=== DATA FOR ANALYSIS ===
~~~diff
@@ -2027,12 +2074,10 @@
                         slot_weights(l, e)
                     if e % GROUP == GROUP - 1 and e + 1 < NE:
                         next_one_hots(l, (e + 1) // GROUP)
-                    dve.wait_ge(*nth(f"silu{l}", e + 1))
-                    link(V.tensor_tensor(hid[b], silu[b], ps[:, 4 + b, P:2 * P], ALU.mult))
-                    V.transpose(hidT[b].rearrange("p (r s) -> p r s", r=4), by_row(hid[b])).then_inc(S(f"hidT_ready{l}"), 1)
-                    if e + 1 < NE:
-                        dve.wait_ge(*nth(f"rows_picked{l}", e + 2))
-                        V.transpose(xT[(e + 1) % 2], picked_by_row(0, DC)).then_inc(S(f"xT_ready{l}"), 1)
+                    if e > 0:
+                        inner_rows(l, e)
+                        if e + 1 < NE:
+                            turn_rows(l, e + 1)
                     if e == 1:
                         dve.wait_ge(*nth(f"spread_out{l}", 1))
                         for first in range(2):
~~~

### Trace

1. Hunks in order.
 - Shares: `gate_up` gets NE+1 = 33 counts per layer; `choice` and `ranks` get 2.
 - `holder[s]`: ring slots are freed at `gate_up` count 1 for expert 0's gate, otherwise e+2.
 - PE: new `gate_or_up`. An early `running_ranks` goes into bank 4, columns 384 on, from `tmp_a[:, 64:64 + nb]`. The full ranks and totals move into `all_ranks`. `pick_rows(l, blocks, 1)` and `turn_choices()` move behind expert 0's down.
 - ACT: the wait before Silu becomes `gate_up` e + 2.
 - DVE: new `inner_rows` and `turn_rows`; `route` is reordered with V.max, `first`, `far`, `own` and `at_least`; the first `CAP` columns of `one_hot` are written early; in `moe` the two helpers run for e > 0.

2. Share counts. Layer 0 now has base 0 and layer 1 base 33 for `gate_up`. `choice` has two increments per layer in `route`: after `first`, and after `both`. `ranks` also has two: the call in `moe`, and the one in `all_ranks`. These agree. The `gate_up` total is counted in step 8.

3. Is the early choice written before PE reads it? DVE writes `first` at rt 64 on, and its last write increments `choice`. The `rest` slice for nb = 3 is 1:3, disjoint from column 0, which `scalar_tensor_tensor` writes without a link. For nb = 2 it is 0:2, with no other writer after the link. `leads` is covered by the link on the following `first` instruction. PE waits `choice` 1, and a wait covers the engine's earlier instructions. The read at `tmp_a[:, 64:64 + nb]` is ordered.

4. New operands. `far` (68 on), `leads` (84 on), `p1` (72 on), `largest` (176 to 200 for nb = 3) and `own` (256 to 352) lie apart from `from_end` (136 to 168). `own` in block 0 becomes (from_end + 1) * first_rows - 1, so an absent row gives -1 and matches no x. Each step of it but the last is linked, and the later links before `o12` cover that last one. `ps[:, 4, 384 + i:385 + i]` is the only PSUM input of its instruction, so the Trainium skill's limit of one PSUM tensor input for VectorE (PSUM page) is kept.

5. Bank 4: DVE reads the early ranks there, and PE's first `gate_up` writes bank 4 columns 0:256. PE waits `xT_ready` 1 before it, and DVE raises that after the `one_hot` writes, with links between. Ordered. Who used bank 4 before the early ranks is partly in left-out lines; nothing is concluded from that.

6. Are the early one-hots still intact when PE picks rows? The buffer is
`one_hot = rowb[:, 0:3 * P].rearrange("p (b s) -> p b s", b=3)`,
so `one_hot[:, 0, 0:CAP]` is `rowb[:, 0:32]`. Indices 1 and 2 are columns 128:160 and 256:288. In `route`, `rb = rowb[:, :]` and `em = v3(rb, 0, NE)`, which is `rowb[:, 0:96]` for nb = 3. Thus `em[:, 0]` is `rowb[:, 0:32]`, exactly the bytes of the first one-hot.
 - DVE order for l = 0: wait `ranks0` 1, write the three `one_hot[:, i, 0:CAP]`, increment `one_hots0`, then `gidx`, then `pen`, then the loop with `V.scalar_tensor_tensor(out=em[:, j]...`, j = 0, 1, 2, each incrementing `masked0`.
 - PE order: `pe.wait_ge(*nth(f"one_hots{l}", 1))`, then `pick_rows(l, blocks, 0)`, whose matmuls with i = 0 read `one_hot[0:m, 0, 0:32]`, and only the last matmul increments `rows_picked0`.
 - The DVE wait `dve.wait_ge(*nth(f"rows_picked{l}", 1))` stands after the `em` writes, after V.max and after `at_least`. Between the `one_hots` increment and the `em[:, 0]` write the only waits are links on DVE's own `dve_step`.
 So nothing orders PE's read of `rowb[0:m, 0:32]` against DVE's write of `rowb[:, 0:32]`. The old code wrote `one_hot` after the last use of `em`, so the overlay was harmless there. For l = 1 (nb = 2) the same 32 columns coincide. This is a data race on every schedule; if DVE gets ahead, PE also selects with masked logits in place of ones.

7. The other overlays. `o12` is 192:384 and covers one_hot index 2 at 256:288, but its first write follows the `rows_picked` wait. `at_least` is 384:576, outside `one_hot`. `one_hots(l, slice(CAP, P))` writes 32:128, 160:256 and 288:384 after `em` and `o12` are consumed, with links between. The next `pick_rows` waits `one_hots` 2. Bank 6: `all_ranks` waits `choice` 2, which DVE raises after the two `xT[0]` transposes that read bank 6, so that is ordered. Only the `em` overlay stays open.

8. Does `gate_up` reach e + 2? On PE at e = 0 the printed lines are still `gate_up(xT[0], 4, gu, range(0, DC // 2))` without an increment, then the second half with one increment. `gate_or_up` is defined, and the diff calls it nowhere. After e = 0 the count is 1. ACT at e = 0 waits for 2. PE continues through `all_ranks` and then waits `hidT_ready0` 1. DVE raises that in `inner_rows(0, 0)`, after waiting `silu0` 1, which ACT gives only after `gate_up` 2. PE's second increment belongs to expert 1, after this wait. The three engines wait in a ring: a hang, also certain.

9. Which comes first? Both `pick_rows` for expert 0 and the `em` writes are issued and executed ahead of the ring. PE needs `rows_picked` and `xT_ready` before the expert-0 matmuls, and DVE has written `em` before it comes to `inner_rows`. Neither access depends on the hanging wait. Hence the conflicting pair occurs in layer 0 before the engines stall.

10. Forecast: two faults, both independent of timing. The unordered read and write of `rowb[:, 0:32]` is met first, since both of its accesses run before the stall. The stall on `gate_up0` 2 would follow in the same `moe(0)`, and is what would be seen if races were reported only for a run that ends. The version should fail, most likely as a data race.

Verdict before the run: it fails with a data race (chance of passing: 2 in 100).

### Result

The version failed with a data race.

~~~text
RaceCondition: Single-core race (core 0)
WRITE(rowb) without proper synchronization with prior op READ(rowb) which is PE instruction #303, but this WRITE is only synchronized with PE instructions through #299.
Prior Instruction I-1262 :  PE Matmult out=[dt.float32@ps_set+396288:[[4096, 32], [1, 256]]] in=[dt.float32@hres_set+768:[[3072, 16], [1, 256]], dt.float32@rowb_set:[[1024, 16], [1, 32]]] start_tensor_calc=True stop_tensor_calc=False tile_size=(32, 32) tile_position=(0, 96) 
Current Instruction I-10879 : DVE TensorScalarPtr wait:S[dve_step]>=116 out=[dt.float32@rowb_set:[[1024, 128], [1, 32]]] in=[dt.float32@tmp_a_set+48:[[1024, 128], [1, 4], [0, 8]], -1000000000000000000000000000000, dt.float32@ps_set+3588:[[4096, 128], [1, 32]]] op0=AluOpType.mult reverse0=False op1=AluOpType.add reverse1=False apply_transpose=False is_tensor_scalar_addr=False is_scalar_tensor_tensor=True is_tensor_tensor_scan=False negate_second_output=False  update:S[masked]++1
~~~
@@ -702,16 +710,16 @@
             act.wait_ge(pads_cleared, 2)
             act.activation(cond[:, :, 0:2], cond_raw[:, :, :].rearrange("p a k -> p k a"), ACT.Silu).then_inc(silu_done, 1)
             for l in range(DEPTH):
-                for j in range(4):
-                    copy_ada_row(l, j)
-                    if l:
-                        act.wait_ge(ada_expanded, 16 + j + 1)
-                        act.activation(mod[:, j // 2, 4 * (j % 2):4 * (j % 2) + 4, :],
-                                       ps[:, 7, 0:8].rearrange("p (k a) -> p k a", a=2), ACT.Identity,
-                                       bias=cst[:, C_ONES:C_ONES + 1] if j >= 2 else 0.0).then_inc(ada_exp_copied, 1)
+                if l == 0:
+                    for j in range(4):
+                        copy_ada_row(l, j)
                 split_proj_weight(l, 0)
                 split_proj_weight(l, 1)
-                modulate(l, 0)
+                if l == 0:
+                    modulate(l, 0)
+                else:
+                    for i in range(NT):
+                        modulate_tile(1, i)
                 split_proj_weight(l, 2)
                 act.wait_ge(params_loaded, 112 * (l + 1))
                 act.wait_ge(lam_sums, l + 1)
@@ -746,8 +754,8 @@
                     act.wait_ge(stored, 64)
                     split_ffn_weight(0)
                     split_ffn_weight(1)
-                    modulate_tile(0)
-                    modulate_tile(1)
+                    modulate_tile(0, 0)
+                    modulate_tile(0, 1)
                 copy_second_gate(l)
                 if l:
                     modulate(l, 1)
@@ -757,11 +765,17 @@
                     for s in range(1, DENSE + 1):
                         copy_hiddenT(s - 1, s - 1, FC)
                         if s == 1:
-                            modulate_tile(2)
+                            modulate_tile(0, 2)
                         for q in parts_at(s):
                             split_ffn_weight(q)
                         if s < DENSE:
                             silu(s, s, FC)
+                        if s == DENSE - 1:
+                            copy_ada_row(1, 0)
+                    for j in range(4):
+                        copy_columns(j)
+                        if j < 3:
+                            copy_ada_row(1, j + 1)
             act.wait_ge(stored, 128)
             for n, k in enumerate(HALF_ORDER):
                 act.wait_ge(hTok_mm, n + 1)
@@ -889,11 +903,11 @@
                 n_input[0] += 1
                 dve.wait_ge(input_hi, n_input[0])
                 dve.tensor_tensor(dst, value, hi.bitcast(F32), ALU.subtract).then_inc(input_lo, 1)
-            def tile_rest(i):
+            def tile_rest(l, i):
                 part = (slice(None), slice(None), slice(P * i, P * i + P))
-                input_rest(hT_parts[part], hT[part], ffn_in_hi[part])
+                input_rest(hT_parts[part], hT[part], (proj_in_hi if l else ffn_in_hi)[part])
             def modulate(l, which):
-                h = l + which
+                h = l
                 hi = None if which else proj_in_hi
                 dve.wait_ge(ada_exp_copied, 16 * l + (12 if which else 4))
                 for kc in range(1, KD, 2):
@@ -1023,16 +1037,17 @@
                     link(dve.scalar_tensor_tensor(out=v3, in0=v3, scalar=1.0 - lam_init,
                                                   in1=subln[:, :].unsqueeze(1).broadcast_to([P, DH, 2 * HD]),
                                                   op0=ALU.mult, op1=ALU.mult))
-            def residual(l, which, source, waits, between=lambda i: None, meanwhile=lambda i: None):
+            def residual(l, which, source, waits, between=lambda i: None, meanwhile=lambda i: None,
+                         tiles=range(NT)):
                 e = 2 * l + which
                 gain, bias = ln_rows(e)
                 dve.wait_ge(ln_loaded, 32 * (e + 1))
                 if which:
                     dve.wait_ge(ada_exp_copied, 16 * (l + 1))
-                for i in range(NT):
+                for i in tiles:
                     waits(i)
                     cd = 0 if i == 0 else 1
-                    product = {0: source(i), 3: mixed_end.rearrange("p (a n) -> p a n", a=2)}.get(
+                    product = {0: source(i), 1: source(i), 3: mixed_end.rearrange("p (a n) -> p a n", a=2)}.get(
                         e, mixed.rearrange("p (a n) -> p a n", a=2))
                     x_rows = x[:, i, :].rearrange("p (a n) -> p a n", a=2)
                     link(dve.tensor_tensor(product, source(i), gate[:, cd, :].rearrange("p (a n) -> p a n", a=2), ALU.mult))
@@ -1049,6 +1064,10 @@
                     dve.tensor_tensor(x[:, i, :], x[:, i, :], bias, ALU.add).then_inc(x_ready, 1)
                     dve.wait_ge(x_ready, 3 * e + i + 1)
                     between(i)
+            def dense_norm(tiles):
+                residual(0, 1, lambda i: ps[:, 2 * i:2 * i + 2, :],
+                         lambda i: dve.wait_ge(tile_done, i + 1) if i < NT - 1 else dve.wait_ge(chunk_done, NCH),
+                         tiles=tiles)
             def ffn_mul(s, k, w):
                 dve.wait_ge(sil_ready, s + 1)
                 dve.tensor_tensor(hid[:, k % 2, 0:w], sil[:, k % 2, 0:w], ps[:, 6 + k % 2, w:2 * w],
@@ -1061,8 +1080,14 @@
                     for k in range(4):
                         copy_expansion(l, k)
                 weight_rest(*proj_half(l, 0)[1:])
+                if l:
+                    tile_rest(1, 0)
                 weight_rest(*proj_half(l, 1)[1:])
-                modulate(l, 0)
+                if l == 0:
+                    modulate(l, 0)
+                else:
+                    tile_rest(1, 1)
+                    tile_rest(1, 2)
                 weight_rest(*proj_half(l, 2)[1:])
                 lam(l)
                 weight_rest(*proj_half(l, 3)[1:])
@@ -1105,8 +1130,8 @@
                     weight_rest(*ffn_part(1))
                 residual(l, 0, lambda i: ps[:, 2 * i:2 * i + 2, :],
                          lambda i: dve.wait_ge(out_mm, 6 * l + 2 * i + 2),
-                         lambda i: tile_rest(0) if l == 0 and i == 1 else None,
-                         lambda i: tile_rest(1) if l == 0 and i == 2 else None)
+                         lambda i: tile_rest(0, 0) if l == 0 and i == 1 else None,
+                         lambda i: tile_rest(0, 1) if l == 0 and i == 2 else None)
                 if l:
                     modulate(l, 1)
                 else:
===
INSTRUCTIONS TO FOLLOW: Return, word for word, every line from the top of the entries down to the line that holds "2. Share counts.", both included.

RESPONSE FOR THIS EXERCISE:
~~~diff
@@ -2027,12 +2074,10 @@
                         slot_weights(l, e)
                     if e % GROUP == GROUP - 1 and e + 1 < NE:
                         next_one_hots(l, (e + 1) // GROUP)
-                    dve.wait_ge(*nth(f"silu{l}", e + 1))
-                    link(V.tensor_tensor(hid[b], silu[b], ps[:, 4 + b, P:2 * P], ALU.mult))
-                    V.transpose(hidT[b].rearrange("p (r s) -> p r s", r=4), by_row(hid[b])).then_inc(S(f"hidT_ready{l}"), 1)
-                    if e + 1 < NE:
-                        dve.wait_ge(*nth(f"rows_picked{l}", e + 2))
-                        V.transpose(xT[(e + 1) % 2], picked_by_row(0, DC)).then_inc(S(f"xT_ready{l}"), 1)
+                    if e > 0:
+                        inner_rows(l, e)
+                        if e + 1 < NE:
+                            turn_rows(l, e + 1)
                     if e == 1:
                         dve.wait_ge(*nth(f"spread_out{l}", 1))
                         for first in range(2):
~~~

### Trace

1. Hunks in order.
 - Shares: `gate_up` gets NE+1 = 33 counts per layer; `choice` and `ranks` get 2.
 - `holder[s]`: ring slots are freed at `gate_up` count 1 for expert 0's gate, otherwise e+2.
 - PE: new `gate_or_up`. An early `running_ranks` goes into bank 4, columns 384 on, from `tmp_a[:, 64:64 + nb]`. The full ranks and totals move into `all_ranks`. `pick_rows(l, blocks, 1)` and `turn_choices()` move behind expert 0's down.
 - ACT: the wait before Silu becomes `gate_up` e + 2.
 - DVE: new `inner_rows` and `turn_rows`; `route` is reordered with V.max, `first`, `far`, `own` and `at_least`; the first `CAP` columns of `one_hot` are written early; in `moe` the two helpers run for e > 0.

2. Share counts. Layer 0 now has base 0 and layer 1 base 33 for `gate_up`. `choice` has two increments per layer in `route`: after `first`, and after `both`. `ranks` also has two: the call in `moe`, and the one in `all_ranks`. These agree. The `gate_up` total is counted in step 8.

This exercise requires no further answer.